What the task requires:
Each entry, as given, must be output unchanged.

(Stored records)
* * * *
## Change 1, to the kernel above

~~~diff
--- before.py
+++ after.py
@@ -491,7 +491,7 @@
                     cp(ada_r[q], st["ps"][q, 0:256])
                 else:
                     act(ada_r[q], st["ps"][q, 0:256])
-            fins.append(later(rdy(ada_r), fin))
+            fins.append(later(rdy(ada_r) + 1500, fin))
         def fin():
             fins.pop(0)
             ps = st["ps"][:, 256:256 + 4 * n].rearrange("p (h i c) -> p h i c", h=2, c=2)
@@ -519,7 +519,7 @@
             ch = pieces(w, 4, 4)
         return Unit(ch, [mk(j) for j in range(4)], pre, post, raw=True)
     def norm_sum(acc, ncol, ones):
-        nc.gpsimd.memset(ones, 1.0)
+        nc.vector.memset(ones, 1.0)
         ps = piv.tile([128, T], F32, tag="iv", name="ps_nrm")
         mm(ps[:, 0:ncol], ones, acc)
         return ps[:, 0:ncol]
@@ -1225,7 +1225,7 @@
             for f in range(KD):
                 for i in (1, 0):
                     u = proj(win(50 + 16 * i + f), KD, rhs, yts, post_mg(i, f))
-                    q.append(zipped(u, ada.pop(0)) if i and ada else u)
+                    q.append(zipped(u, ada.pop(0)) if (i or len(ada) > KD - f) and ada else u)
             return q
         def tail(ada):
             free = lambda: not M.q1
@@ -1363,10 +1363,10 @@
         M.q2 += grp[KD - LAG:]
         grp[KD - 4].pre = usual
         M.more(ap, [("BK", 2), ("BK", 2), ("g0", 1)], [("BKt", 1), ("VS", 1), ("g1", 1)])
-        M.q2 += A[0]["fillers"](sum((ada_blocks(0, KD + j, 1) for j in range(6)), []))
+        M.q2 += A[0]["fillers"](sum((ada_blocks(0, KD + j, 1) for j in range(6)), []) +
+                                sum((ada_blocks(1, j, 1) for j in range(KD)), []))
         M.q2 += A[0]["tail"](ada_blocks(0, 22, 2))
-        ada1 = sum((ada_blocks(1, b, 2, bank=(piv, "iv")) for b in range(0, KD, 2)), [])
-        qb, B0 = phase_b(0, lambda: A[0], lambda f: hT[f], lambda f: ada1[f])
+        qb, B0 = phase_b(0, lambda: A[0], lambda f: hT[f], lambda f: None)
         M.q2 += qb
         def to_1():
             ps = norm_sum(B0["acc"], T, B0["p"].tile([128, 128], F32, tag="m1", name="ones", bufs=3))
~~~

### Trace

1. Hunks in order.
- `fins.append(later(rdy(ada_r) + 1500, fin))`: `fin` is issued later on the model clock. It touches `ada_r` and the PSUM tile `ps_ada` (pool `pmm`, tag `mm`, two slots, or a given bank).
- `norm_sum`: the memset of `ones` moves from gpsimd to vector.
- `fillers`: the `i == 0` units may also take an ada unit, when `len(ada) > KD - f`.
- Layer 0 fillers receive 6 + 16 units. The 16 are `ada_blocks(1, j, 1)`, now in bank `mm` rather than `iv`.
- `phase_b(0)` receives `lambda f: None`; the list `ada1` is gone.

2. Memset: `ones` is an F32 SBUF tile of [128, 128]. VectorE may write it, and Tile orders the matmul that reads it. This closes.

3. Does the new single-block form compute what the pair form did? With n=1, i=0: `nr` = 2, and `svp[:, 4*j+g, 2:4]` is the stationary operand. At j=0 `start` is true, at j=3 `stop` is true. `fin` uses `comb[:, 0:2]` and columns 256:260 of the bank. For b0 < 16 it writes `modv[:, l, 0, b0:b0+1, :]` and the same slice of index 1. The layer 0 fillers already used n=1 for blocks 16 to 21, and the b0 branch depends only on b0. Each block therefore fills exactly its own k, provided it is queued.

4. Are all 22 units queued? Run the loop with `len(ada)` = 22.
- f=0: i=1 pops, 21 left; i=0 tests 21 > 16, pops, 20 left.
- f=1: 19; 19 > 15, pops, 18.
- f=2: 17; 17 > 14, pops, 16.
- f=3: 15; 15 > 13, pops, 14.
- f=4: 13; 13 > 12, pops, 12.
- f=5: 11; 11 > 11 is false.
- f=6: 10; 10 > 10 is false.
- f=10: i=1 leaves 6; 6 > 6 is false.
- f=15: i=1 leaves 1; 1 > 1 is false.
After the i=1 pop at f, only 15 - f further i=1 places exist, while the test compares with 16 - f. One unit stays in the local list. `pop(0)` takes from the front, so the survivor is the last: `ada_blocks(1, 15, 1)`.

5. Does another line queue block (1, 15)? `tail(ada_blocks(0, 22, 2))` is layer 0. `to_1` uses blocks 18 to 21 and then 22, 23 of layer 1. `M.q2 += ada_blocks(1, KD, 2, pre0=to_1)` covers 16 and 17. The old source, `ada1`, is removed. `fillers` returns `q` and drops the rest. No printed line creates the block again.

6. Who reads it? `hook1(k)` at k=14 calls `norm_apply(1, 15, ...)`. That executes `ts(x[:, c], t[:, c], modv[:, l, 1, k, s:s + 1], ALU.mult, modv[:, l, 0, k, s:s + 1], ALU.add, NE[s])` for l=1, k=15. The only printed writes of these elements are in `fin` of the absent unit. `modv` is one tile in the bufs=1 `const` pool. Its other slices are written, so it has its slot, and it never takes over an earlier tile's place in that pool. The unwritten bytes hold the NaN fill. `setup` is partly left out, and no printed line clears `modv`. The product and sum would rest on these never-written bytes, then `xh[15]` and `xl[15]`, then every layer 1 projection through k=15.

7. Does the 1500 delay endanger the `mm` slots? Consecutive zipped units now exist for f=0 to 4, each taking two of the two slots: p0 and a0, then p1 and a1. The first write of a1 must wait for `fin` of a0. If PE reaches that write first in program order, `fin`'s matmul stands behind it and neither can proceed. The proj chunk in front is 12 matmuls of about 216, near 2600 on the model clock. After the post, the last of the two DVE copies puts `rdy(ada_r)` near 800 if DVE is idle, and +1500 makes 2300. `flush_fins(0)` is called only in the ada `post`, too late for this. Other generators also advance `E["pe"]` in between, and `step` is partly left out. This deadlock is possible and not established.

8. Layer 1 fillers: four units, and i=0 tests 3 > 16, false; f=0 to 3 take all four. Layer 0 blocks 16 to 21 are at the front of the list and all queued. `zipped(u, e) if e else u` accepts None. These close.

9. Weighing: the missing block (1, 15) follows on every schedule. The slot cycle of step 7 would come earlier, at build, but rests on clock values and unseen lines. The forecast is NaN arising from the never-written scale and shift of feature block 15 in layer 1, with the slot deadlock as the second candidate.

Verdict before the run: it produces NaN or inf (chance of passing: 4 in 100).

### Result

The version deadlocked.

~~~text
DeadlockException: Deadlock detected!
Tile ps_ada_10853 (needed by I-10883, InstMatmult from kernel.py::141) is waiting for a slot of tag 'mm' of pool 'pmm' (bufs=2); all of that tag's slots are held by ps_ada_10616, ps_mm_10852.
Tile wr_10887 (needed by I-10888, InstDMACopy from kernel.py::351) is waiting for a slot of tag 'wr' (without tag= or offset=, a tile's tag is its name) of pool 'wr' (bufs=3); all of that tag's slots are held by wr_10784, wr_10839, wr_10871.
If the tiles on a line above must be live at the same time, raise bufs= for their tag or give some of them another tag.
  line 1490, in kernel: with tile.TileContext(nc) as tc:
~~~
* * * *
Exercise result:
## Change 1, to the kernel above

~~~diff
--- before.py
+++ after.py
@@ -491,7 +491,7 @@
                     cp(ada_r[q], st["ps"][q, 0:256])
                 else:
                     act(ada_r[q], st["ps"][q, 0:256])
-            fins.append(later(rdy(ada_r), fin))
+            fins.append(later(rdy(ada_r) + 1500, fin))
         def fin():
             fins.pop(0)
             ps = st["ps"][:, 256:256 + 4 * n].rearrange("p (h i c) -> p h i c", h=2, c=2)
@@ -519,7 +519,7 @@
             ch = pieces(w, 4, 4)
         return Unit(ch, [mk(j) for j in range(4)], pre, post, raw=True)
     def norm_sum(acc, ncol, ones):
-        nc.gpsimd.memset(ones, 1.0)
+        nc.vector.memset(ones, 1.0)
         ps = piv.tile([128, T], F32, tag="iv", name="ps_nrm")
         mm(ps[:, 0:ncol], ones, acc)
         return ps[:, 0:ncol]
@@ -1225,7 +1225,7 @@
             for f in range(KD):
                 for i in (1, 0):
                     u = proj(win(50 + 16 * i + f), KD, rhs, yts, post_mg(i, f))
-                    q.append(zipped(u, ada.pop(0)) if i and ada else u)
+                    q.append(zipped(u, ada.pop(0)) if (i or len(ada) > KD - f) and ada else u)
             return q
         def tail(ada):
             free = lambda: not M.q1
@@ -1363,10 +1363,10 @@
         M.q2 += grp[KD - LAG:]
         grp[KD - 4].pre = usual
         M.more(ap, [("BK", 2), ("BK", 2), ("g0", 1)], [("BKt", 1), ("VS", 1), ("g1", 1)])
-        M.q2 += A[0]["fillers"](sum((ada_blocks(0, KD + j, 1) for j in range(6)), []))
+        M.q2 += A[0]["fillers"](sum((ada_blocks(0, KD + j, 1) for j in range(6)), []) +
+                                sum((ada_blocks(1, j, 1) for j in range(KD)), []))
         M.q2 += A[0]["tail"](ada_blocks(0, 22, 2))
-        ada1 = sum((ada_blocks(1, b, 2, bank=(piv, "iv")) for b in range(0, KD, 2)), [])
-        qb, B0 = phase_b(0, lambda: A[0], lambda f: hT[f], lambda f: ada1[f])
+        qb, B0 = phase_b(0, lambda: A[0], lambda f: hT[f], lambda f: None)
         M.q2 += qb
         def to_1():
             ps = norm_sum(B0["acc"], T, B0["p"].tile([128, 128], F32, tag="m1", name="ones", bufs=3))
~~~

### Trace

1. Hunks in order.
- `fins.append(later(rdy(ada_r) + 1500, fin))`: `fin` is issued later on the model clock. It touches `ada_r` and the PSUM tile `ps_ada` (pool `pmm`, tag `mm`, two slots, or a given bank).
- `norm_sum`: the memset of `ones` moves from gpsimd to vector.
- `fillers`: the `i == 0` units may also take an ada unit, when `len(ada) > KD - f`.
- Layer 0 fillers receive 6 + 16 units. The 16 are `ada_blocks(1, j, 1)`, now in bank `mm` rather than `iv`.
- `phase_b(0)` receives `lambda f: None`; the list `ada1` is gone.

2. Memset: `ones` is an F32 SBUF tile of [128, 128]. VectorE may write it, and Tile orders the matmul that reads it. This closes.

3. Does the new single-block form compute what the pair form did? With n=1, i=0: `nr` = 2, and `svp[:, 4*j+g, 2:4]` is the stationary operand. At j=0 `start` is true, at j=3 `stop` is true. `fin` uses `comb[:, 0:2]` and columns 256:260 of the bank. For b0 < 16 it writes `modv[:, l, 0, b0:b0+1, :]` and the same slice of index 1. The layer 0 fillers already used n=1 for blocks 16 to 21, and the b0 branch depends only on b0. Each block therefore fills exactly its own k, provided it is queued.

4. Are all 22 units queued? Run the loop with `len(ada)` = 22.
- f=0: i=1 pops, 21 left; i=0 tests 21 > 16, pops, 20 left.
- f=1: 19; 19 > 15, pops, 18.
- f=2: 17; 17 > 14, pops, 16.
- f=3: 15; 15 > 13, pops, 14.
- f=4: 13; 13 > 12, pops, 12.
- f=5: 11; 11 > 11 is false.
- f=6: 10; 10 > 10 is false.
- f=10: i=1 leaves 6; 6 > 6 is false.
- f=15: i=1 leaves 1; 1 > 1 is false.
After the i=1 pop at f, only 15 - f further i=1 places exist, while the test compares with 16 - f. One unit stays in the local list. `pop(0)` takes from the front, so the survivor is the last: `ada_blocks(1, 15, 1)`.

5. Does another line queue block (1, 15)? `tail(ada_blocks(0, 22, 2))` is layer 0. `to_1` uses blocks 18 to 21 and then 22, 23 of layer 1. `M.q2 += ada_blocks(1, KD, 2, pre0=to_1)` covers 16 and 17. The old source, `ada1`, is removed. `fillers` returns `q` and drops the rest. No printed line creates the block again.

6. Who reads it? `hook1(k)` at k=14 calls `norm_apply(1, 15, ...)`. That executes `ts(x[:, c], t[:, c], modv[:, l, 1, k, s:s + 1], ALU.mult, modv[:, l, 0, k, s:s + 1], ALU.add, NE[s])` for l=1, k=15. The only printed writes of these elements are in `fin` of the absent unit. `modv` is one tile in the bufs=1 `const` pool. Its other slices are written, so it has its slot, and it never takes over an earlier tile's place in that pool. The unwritten bytes hold the NaN fill. `setup` is partly left out, and no printed line clears `modv`. The product and sum would rest on these never-written bytes, then `xh[15]` and `xl[15]`, then every layer 1 projection through k=15.

7. Does the 1500 delay endanger the `mm` slots? Consecutive zipped units now exist for f=0 to 4, each taking two of the two slots: p0 and a0, then p1 and a1. The first write of a1 must wait for `fin` of a0. If PE reaches that write first in program order, `fin`'s matmul stands behind it and neither can proceed. The proj chunk in front is 12 matmuls of about 216, near 2600 on the model clock. After the post, the last of the two DVE copies puts `rdy(ada_r)` near 800 if DVE is idle, and +1500 makes 2300. `flush_fins(0)` is called only in the ada `post`, too late for this. Other generators also advance `E["pe"]` in between, and `step` is partly left out. This deadlock is possible and not established.

8. Layer 1 fillers: four units, and i=0 tests 3 > 16, false; f=0 to 3 take all four. Layer 0 blocks 16 to 21 are at the front of the list and all queued. `zipped(u, e) if e else u` accepts None. These close.

9. Weighing: the missing block (1, 15) follows on every schedule. The slot cycle of step 7 would come earlier, at build, but rests on clock values and unseen lines. The forecast is NaN arising from the never-written scale and shift of feature block 15 in layer 1, with the slot deadlock as the second candidate.

Verdict before the run: it produces NaN or inf (chance of passing: 4 in 100).

### Result

The version deadlocked.

~~~text
DeadlockException: Deadlock detected!
Tile ps_ada_10853 (needed by I-10883, InstMatmult from kernel.py::141) is waiting for a slot of tag 'mm' of pool 'pmm' (bufs=2); all of that tag's slots are held by ps_ada_10616, ps_mm_10852.
Tile wr_10887 (needed by I-10888, InstDMACopy from kernel.py::351) is waiting for a slot of tag 'wr' (without tag= or offset=, a tile's tag is its name) of pool 'wr' (bufs=3); all of that tag's slots are held by wr_10784, wr_10839, wr_10871.
If the tiles on a line above must be live at the same time, raise bufs= for their tag or give some of them another tag.
  line 1490, in kernel: with tile.TileContext(nc) as tc:
~~~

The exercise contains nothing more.